§ **Task directions**: How many lines of the data include the string "drain"? State the number and nothing else.

-- Opening Marker --

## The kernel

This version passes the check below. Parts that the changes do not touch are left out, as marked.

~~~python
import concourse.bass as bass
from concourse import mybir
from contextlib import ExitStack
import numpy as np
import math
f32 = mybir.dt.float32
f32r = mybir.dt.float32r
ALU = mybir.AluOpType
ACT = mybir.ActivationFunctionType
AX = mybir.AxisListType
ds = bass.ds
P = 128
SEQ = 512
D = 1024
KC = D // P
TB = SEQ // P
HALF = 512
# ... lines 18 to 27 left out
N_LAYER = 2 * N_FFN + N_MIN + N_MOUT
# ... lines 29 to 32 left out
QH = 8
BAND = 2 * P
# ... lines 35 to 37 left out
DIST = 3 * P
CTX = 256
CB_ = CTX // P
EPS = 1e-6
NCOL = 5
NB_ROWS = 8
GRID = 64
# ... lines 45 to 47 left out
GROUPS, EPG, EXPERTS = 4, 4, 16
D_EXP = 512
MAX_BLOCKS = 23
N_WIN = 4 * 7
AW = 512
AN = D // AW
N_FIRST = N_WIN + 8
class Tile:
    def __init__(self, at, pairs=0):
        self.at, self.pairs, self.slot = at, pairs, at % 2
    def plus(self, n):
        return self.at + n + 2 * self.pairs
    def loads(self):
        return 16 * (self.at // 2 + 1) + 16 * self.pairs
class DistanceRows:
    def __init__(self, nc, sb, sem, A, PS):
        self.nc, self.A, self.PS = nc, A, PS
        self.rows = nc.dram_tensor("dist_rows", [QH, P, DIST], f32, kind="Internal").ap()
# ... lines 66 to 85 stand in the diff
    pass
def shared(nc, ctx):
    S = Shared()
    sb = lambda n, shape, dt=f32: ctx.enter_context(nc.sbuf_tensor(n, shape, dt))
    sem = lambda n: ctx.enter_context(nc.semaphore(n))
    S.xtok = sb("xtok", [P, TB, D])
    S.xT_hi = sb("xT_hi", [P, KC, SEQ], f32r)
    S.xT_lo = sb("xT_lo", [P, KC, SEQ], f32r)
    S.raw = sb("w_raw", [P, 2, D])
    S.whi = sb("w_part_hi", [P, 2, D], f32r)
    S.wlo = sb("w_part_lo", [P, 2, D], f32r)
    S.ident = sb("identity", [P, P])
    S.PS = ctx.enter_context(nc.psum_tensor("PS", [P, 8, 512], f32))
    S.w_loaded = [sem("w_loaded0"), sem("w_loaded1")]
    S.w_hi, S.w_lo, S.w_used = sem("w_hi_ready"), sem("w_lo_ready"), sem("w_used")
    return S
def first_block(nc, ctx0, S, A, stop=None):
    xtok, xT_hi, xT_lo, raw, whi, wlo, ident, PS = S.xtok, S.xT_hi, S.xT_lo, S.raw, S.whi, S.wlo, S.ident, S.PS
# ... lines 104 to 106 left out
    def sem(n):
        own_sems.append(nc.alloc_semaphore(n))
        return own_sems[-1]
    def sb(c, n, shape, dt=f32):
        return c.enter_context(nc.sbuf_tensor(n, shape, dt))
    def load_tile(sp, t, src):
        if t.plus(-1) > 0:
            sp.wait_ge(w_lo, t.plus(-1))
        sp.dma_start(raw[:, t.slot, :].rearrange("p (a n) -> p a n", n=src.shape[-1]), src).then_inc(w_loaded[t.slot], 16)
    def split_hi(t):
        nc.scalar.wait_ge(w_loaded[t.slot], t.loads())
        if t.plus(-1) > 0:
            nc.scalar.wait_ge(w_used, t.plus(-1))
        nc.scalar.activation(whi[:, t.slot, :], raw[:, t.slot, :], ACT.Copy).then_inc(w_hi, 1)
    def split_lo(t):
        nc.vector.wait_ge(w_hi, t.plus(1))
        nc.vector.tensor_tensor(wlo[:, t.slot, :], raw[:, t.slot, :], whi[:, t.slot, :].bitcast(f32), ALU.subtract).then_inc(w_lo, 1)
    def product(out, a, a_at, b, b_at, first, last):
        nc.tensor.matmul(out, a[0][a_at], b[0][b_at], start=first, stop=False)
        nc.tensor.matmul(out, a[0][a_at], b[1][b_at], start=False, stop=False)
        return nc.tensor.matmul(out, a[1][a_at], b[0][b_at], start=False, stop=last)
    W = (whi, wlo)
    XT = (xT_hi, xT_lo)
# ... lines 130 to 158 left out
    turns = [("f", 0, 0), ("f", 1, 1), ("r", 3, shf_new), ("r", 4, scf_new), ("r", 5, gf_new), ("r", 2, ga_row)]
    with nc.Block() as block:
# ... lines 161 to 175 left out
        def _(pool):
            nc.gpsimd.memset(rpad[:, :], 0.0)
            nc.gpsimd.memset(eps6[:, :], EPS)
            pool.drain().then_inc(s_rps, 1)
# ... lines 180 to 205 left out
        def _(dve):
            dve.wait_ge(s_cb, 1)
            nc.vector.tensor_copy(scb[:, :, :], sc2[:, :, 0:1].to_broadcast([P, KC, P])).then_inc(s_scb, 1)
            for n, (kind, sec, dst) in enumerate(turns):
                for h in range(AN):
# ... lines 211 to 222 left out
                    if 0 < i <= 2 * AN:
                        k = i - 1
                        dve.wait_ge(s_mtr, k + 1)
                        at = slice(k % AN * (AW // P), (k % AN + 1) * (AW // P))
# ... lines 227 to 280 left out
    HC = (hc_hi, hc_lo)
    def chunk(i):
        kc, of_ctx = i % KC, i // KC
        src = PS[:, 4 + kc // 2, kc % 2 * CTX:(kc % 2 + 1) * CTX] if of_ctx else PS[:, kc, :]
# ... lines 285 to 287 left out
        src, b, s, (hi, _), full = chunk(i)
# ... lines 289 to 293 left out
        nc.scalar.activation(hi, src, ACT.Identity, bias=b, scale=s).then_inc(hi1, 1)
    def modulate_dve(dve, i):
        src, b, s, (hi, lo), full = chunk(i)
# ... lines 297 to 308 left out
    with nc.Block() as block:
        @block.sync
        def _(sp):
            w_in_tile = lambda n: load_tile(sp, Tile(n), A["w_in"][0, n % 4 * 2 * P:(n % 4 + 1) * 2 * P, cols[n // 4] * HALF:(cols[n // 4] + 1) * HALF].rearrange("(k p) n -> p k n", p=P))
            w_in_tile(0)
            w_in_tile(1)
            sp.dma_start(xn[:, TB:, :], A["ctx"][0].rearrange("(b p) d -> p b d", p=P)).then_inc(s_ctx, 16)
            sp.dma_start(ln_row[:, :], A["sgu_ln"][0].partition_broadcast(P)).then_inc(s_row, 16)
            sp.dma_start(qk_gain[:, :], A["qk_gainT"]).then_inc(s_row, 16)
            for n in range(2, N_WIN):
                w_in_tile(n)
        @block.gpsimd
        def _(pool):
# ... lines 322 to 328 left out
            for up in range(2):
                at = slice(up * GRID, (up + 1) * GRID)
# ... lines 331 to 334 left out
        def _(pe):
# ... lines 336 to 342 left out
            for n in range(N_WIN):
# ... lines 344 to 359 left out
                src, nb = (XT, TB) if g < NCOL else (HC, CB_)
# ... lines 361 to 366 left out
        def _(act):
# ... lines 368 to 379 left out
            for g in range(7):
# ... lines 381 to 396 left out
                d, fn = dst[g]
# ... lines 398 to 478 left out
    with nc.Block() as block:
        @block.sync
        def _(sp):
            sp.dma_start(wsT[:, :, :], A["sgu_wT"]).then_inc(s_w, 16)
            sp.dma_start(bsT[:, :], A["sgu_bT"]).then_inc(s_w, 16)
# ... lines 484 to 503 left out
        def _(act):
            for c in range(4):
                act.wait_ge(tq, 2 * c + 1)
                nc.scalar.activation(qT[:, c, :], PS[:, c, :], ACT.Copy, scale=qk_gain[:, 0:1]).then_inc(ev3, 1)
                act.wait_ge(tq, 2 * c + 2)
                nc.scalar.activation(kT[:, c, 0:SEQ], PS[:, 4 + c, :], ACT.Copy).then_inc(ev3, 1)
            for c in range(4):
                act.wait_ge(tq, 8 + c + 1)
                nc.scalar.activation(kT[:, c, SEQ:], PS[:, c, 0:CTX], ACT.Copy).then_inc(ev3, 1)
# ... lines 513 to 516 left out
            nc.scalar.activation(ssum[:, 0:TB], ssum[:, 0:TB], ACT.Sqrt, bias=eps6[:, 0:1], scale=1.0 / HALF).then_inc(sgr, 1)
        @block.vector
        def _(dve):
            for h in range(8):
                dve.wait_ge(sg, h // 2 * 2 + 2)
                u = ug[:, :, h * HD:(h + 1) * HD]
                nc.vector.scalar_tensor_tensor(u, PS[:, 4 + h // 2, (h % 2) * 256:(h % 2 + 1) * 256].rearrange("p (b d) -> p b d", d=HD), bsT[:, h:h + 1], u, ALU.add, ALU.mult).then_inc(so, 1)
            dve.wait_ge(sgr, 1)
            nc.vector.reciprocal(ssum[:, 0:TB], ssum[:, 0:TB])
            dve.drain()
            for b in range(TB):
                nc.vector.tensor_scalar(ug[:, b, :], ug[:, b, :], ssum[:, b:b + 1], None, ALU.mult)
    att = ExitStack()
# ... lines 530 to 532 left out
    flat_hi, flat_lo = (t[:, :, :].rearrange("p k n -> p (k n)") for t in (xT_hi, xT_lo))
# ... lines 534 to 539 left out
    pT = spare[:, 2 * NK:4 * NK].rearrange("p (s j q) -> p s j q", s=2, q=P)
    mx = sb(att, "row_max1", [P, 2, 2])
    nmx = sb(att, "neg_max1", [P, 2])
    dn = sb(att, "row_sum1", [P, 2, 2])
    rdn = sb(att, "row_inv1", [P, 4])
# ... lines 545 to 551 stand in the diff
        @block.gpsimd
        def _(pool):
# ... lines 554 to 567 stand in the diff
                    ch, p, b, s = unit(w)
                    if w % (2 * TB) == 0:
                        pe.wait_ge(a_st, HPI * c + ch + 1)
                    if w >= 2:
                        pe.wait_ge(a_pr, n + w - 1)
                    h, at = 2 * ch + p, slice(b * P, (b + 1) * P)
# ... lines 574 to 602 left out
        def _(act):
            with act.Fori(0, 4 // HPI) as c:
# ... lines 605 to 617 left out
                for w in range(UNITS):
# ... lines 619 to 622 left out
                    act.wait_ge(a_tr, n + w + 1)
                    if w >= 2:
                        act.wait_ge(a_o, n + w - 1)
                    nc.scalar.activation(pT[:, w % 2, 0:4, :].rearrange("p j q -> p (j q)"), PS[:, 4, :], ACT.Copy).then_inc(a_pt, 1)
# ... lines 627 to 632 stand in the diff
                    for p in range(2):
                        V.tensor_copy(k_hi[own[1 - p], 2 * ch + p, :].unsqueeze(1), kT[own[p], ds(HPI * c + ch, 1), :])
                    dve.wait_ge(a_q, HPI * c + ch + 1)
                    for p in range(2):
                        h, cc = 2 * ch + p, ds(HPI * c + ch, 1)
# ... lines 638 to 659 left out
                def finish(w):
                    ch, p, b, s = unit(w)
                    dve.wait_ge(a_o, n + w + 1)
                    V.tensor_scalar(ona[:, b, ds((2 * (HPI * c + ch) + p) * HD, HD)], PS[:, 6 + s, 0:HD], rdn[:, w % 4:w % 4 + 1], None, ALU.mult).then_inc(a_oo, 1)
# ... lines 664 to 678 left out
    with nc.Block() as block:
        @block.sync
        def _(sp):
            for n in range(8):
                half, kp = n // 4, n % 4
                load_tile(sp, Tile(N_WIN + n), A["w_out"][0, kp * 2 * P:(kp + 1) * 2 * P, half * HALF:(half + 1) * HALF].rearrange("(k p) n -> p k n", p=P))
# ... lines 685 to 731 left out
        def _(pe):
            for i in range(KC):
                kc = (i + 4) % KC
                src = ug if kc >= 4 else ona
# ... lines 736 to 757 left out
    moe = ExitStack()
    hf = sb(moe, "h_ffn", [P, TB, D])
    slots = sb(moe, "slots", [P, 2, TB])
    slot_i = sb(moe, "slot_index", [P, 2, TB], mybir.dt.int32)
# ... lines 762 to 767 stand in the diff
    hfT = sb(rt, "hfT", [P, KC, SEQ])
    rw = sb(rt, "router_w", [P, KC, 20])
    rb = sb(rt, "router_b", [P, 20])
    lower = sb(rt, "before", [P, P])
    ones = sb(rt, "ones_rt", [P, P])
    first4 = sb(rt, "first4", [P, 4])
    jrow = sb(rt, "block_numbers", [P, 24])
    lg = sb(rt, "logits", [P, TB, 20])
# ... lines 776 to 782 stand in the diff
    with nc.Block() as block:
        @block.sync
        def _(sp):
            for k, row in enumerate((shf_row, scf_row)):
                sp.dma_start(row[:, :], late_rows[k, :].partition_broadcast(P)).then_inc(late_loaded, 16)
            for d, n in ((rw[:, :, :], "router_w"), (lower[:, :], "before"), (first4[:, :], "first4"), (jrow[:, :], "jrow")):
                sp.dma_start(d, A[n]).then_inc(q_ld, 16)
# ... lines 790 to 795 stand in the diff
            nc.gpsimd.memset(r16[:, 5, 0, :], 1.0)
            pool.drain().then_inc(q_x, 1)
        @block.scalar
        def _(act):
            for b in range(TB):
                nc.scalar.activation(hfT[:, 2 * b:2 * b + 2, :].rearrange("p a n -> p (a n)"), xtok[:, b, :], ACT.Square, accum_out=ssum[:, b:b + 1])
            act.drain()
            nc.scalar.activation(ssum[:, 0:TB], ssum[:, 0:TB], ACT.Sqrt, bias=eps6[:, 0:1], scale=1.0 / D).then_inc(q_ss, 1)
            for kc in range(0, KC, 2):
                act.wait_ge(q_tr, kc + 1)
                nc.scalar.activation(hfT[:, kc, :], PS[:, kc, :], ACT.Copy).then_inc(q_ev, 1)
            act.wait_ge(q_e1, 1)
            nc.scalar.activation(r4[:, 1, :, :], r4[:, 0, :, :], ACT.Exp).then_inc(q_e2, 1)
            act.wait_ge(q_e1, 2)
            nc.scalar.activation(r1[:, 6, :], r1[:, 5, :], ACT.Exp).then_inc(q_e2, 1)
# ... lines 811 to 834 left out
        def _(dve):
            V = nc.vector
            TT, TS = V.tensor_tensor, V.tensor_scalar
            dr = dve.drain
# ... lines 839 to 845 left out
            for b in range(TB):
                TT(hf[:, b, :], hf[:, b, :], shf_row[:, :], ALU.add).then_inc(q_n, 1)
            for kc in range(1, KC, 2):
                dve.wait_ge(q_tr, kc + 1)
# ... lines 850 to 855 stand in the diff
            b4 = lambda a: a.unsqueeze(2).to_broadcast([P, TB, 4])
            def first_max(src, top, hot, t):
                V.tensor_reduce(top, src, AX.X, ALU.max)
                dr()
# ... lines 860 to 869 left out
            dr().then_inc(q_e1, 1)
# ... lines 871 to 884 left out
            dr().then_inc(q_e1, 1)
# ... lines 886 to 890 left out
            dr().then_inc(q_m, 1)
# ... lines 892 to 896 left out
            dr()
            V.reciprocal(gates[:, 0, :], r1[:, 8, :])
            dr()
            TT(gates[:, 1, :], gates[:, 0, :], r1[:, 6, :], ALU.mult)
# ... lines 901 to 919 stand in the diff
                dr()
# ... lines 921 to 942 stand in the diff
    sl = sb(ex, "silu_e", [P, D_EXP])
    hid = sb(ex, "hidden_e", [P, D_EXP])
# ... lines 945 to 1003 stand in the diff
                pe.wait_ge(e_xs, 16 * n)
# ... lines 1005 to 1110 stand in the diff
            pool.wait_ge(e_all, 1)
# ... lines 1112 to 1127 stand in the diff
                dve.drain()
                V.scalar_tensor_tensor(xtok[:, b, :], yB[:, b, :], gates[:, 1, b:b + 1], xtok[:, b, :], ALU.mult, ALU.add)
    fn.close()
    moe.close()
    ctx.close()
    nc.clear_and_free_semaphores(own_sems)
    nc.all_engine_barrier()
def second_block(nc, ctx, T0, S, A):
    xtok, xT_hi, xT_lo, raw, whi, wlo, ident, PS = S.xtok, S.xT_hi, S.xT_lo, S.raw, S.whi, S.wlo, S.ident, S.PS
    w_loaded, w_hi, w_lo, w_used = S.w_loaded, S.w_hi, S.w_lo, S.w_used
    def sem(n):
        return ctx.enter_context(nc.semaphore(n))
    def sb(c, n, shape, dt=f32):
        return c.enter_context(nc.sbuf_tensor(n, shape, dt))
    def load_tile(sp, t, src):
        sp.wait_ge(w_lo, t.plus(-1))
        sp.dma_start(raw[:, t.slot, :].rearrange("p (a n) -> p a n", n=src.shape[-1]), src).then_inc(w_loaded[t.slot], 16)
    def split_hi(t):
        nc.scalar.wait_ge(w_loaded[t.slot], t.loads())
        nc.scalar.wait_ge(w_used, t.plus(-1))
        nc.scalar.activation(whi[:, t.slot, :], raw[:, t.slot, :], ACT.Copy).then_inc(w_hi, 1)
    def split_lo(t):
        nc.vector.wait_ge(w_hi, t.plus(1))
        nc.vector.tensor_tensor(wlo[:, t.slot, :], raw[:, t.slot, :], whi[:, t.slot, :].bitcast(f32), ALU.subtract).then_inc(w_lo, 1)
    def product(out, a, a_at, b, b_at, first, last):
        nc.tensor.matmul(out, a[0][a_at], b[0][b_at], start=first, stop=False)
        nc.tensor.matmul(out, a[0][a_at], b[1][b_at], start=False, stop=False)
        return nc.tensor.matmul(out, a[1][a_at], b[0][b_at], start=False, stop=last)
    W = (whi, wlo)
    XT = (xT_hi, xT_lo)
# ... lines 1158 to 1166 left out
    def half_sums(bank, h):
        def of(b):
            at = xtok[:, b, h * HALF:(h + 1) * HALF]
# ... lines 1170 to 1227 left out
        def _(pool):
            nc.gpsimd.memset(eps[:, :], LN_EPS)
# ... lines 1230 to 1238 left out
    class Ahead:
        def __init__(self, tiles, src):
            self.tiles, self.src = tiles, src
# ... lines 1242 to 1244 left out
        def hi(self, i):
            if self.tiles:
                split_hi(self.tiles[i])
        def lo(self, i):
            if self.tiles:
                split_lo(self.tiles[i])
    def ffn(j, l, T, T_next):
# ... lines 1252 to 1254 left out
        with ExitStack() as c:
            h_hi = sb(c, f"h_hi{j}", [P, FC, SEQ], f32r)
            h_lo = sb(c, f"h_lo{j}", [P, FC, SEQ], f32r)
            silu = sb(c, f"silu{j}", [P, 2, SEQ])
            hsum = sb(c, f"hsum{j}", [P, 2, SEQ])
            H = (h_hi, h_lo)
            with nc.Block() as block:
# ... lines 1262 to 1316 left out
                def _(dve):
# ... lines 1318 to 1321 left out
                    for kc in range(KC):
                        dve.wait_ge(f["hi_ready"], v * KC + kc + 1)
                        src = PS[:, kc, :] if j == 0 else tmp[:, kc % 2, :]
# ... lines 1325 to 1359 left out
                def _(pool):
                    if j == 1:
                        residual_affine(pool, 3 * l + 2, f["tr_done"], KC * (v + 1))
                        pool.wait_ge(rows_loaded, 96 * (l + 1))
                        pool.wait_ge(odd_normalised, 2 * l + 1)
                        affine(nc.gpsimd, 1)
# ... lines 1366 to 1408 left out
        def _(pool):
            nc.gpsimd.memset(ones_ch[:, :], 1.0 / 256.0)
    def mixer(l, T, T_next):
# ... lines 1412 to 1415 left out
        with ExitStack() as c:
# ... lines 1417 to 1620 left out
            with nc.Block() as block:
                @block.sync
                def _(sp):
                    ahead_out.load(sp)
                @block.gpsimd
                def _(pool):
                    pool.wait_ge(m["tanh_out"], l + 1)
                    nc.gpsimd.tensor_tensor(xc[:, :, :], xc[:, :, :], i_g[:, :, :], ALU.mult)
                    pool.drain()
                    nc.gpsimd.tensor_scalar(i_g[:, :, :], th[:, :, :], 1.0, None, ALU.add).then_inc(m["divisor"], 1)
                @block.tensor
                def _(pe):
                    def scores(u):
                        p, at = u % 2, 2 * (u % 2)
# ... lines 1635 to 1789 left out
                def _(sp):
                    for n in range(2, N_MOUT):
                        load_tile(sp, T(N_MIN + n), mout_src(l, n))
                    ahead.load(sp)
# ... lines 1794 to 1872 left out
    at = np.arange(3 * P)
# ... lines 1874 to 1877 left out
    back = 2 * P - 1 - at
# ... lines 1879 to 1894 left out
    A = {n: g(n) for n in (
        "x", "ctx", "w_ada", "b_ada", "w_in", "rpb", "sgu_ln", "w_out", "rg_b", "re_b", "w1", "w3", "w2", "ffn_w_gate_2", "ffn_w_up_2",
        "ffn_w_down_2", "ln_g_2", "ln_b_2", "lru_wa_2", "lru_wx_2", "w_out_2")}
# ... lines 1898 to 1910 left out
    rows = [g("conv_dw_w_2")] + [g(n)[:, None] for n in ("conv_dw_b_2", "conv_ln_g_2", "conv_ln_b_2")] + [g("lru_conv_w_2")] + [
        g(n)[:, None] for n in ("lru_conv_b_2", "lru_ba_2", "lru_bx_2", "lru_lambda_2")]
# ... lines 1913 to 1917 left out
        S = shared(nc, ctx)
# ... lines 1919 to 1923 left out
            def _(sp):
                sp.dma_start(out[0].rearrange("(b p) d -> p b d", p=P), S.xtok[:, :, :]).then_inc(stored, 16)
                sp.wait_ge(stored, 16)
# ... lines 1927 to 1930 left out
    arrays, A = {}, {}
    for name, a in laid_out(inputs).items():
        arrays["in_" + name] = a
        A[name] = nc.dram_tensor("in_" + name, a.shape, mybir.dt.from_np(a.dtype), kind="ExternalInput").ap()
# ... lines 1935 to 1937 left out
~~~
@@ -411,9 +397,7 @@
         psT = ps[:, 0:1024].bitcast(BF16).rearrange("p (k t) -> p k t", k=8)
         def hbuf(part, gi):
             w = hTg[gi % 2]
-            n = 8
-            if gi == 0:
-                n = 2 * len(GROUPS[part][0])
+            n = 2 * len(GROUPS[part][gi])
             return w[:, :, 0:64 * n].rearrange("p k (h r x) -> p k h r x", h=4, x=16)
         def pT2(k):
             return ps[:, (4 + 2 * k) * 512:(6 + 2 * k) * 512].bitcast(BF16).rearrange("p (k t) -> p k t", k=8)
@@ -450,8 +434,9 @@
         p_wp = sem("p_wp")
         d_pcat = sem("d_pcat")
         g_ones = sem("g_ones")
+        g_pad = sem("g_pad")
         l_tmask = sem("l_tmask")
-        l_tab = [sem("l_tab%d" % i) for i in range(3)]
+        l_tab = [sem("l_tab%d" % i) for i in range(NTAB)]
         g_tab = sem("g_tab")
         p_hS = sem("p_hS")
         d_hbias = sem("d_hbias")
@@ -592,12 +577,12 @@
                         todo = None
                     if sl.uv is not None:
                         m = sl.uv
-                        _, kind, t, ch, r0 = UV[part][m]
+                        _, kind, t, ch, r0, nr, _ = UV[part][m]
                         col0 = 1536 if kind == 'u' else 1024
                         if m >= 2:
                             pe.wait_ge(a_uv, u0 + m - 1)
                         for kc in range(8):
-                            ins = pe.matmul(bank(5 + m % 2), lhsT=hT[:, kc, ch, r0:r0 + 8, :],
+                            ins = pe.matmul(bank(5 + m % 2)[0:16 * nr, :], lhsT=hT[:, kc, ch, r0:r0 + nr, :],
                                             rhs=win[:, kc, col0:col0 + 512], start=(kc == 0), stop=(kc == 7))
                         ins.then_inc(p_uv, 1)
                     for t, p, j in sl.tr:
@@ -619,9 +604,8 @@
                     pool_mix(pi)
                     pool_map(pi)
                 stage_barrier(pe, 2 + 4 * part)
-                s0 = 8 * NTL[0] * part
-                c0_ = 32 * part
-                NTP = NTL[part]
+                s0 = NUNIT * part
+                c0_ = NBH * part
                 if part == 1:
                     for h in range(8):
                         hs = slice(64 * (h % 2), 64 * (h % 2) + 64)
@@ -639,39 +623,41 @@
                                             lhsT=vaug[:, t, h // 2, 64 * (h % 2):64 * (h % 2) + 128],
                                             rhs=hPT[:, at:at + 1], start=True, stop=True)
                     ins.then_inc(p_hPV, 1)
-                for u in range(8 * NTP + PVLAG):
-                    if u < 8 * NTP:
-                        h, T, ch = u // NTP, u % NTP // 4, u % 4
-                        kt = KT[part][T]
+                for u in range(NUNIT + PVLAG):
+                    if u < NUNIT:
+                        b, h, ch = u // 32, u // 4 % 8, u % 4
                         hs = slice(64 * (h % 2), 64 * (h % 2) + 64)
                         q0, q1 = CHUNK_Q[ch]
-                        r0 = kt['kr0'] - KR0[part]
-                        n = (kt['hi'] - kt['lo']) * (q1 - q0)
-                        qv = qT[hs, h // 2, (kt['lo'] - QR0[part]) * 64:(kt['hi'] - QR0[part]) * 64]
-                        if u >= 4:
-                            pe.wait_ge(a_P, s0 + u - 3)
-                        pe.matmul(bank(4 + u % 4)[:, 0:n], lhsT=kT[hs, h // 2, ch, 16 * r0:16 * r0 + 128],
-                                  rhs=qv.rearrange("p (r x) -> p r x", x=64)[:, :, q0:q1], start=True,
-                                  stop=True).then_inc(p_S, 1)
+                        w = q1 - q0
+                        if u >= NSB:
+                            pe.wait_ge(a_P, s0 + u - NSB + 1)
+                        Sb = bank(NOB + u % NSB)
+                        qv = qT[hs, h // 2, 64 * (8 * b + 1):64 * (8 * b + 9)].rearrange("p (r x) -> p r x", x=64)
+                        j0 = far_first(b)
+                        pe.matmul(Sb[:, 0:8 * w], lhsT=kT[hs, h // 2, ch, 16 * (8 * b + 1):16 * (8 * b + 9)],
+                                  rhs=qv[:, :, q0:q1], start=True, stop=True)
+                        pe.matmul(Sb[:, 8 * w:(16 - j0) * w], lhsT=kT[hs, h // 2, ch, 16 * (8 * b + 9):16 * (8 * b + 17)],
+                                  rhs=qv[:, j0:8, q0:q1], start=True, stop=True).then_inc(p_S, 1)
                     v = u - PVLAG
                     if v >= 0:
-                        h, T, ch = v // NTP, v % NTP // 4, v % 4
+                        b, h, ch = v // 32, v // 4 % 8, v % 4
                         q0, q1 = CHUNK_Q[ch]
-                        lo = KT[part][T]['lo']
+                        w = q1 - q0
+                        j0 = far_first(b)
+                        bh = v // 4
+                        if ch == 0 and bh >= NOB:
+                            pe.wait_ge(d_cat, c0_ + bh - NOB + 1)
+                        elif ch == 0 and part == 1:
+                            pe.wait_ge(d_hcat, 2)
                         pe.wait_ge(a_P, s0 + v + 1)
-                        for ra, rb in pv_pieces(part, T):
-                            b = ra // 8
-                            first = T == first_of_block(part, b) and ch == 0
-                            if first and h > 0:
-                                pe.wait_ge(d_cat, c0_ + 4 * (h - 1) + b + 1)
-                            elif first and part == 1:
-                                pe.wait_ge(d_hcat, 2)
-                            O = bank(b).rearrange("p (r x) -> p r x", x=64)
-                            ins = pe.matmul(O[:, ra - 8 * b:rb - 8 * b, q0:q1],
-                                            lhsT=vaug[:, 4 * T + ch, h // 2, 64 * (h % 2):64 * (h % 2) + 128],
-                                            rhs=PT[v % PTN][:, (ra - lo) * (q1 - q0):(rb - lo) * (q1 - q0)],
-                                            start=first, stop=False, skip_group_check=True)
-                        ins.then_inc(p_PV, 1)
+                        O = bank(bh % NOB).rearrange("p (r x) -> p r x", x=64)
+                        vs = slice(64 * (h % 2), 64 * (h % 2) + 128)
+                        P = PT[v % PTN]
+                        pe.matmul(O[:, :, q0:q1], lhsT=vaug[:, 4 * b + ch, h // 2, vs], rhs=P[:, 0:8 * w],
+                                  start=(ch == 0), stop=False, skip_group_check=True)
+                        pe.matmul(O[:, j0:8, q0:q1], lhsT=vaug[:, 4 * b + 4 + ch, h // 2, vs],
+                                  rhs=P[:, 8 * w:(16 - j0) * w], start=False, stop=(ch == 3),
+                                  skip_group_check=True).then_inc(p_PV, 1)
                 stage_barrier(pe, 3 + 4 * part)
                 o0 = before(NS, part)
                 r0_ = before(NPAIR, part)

-- Closing Marker --

§ **Answer for this exercise**: 7